*Work item*. Whatever the lines below say, output them exactly.

[[ Entries supplied open ]]

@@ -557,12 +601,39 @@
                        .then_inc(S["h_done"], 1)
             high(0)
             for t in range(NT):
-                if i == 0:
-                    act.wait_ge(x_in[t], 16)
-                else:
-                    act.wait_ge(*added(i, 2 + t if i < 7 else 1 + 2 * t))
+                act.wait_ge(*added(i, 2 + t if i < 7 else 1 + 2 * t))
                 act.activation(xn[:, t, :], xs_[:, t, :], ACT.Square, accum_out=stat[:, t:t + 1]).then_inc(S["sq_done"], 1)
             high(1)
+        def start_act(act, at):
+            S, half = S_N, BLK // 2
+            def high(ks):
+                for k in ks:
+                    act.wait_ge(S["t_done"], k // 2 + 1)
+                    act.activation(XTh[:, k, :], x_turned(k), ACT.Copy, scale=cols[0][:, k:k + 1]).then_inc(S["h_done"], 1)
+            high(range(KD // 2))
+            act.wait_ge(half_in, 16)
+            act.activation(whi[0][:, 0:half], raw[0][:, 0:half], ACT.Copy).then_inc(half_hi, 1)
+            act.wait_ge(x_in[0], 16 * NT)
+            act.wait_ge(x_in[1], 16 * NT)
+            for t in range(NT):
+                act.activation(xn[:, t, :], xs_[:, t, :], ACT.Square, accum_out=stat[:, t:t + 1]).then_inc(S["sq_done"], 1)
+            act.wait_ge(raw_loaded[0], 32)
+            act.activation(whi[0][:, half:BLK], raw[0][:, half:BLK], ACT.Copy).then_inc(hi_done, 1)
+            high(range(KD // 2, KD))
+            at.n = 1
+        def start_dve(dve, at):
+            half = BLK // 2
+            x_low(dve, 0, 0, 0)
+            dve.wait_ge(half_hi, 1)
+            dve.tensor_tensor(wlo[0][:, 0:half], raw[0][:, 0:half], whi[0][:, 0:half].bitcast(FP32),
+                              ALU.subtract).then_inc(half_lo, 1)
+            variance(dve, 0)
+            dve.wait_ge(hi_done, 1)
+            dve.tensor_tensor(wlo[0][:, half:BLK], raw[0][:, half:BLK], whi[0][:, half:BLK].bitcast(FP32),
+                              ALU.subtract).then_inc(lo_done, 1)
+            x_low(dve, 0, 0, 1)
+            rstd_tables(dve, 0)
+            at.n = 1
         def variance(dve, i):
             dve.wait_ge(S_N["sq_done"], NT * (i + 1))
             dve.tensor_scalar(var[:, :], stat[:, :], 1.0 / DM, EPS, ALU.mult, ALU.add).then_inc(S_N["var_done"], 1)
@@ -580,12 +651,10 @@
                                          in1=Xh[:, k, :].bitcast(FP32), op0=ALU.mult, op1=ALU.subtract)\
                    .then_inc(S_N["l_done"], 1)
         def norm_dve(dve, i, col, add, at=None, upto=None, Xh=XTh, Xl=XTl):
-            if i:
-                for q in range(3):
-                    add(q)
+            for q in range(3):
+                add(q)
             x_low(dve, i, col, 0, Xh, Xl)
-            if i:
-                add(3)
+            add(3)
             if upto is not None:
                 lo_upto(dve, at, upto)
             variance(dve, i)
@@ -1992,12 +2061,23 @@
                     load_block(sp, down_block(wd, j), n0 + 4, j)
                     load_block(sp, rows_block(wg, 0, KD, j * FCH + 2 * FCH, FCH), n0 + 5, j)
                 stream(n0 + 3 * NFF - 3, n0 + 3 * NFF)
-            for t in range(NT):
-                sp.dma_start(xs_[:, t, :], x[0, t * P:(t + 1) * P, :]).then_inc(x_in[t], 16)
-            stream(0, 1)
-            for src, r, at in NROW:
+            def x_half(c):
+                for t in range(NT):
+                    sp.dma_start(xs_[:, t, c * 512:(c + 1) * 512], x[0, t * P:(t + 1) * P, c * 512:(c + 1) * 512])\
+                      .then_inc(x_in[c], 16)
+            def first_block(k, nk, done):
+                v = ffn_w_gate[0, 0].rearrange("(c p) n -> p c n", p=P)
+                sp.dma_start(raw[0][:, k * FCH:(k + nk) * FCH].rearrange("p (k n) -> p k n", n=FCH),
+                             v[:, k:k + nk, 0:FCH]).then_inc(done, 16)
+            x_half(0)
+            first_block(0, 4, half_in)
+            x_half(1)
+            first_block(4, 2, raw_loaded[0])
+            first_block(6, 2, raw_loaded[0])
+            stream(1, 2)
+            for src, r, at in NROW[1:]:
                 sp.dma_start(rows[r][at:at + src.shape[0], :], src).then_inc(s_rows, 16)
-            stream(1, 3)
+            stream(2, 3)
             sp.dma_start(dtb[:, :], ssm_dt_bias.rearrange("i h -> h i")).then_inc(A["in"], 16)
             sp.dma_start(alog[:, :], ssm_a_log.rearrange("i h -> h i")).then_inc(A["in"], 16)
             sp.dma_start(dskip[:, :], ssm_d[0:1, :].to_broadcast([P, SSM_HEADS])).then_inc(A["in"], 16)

[[ Entries supplied closed ]]

*Solution for this problem*.
@@ -557,12 +601,39 @@
                        .then_inc(S["h_done"], 1)
             high(0)
             for t in range(NT):
-                if i == 0:
-                    act.wait_ge(x_in[t], 16)
-                else:
-                    act.wait_ge(*added(i, 2 + t if i < 7 else 1 + 2 * t))
+                act.wait_ge(*added(i, 2 + t if i < 7 else 1 + 2 * t))
                 act.activation(xn[:, t, :], xs_[:, t, :], ACT.Square, accum_out=stat[:, t:t + 1]).then_inc(S["sq_done"], 1)
             high(1)
+        def start_act(act, at):
+            S, half = S_N, BLK // 2
+            def high(ks):
+                for k in ks:
+                    act.wait_ge(S["t_done"], k // 2 + 1)
+                    act.activation(XTh[:, k, :], x_turned(k), ACT.Copy, scale=cols[0][:, k:k + 1]).then_inc(S["h_done"], 1)
+            high(range(KD // 2))
+            act.wait_ge(half_in, 16)
+            act.activation(whi[0][:, 0:half], raw[0][:, 0:half], ACT.Copy).then_inc(half_hi, 1)
+            act.wait_ge(x_in[0], 16 * NT)
+            act.wait_ge(x_in[1], 16 * NT)
+            for t in range(NT):
+                act.activation(xn[:, t, :], xs_[:, t, :], ACT.Square, accum_out=stat[:, t:t + 1]).then_inc(S["sq_done"], 1)
+            act.wait_ge(raw_loaded[0], 32)
+            act.activation(whi[0][:, half:BLK], raw[0][:, half:BLK], ACT.Copy).then_inc(hi_done, 1)
+            high(range(KD // 2, KD))
+            at.n = 1
+        def start_dve(dve, at):
+            half = BLK // 2
+            x_low(dve, 0, 0, 0)
+            dve.wait_ge(half_hi, 1)
+            dve.tensor_tensor(wlo[0][:, 0:half], raw[0][:, 0:half], whi[0][:, 0:half].bitcast(FP32),
+                              ALU.subtract).then_inc(half_lo, 1)
+            variance(dve, 0)
+            dve.wait_ge(hi_done, 1)
+            dve.tensor_tensor(wlo[0][:, half:BLK], raw[0][:, half:BLK], whi[0][:, half:BLK].bitcast(FP32),
+                              ALU.subtract).then_inc(lo_done, 1)
+            x_low(dve, 0, 0, 1)
+            rstd_tables(dve, 0)
+            at.n = 1
         def variance(dve, i):
             dve.wait_ge(S_N["sq_done"], NT * (i + 1))
             dve.tensor_scalar(var[:, :], stat[:, :], 1.0 / DM, EPS, ALU.mult, ALU.add).then_inc(S_N["var_done"], 1)
@@ -580,12 +651,10 @@
                                          in1=Xh[:, k, :].bitcast(FP32), op0=ALU.mult, op1=ALU.subtract)\
                    .then_inc(S_N["l_done"], 1)
         def norm_dve(dve, i, col, add, at=None, upto=None, Xh=XTh, Xl=XTl):
-            if i:
-                for q in range(3):
-                    add(q)
+            for q in range(3):
+                add(q)
             x_low(dve, i, col, 0, Xh, Xl)
-            if i:
-                add(3)
+            add(3)
             if upto is not None:
                 lo_upto(dve, at, upto)
             variance(dve, i)
@@ -1992,12 +2061,23 @@
                     load_block(sp, down_block(wd, j), n0 + 4, j)
                     load_block(sp, rows_block(wg, 0, KD, j * FCH + 2 * FCH, FCH), n0 + 5, j)
                 stream(n0 + 3 * NFF - 3, n0 + 3 * NFF)
-            for t in range(NT):
-                sp.dma_start(xs_[:, t, :], x[0, t * P:(t + 1) * P, :]).then_inc(x_in[t], 16)
-            stream(0, 1)
-            for src, r, at in NROW:
+            def x_half(c):
+                for t in range(NT):
+                    sp.dma_start(xs_[:, t, c * 512:(c + 1) * 512], x[0, t * P:(t + 1) * P, c * 512:(c + 1) * 512])\
+                      .then_inc(x_in[c], 16)
+            def first_block(k, nk, done):
+                v = ffn_w_gate[0, 0].rearrange("(c p) n -> p c n", p=P)
+                sp.dma_start(raw[0][:, k * FCH:(k + nk) * FCH].rearrange("p (k n) -> p k n", n=FCH),
+                             v[:, k:k + nk, 0:FCH]).then_inc(done, 16)
+            x_half(0)
+            first_block(0, 4, half_in)
+            x_half(1)
+            first_block(4, 2, raw_loaded[0])
+            first_block(6, 2, raw_loaded[0])
+            stream(1, 2)
+            for src, r, at in NROW[1:]:
                 sp.dma_start(rows[r][at:at + src.shape[0], :], src).then_inc(s_rows, 16)
-            stream(1, 3)
+            stream(2, 3)
             sp.dma_start(dtb[:, :], ssm_dt_bias.rearrange("i h -> h i")).then_inc(A["in"], 16)
             sp.dma_start(alog[:, :], ssm_a_log.rearrange("i h -> h i")).then_inc(A["in"], 16)
             sp.dma_start(dskip[:, :], ssm_d[0:1, :].to_broadcast([P, SSM_HEADS])).then_inc(A["in"], 16)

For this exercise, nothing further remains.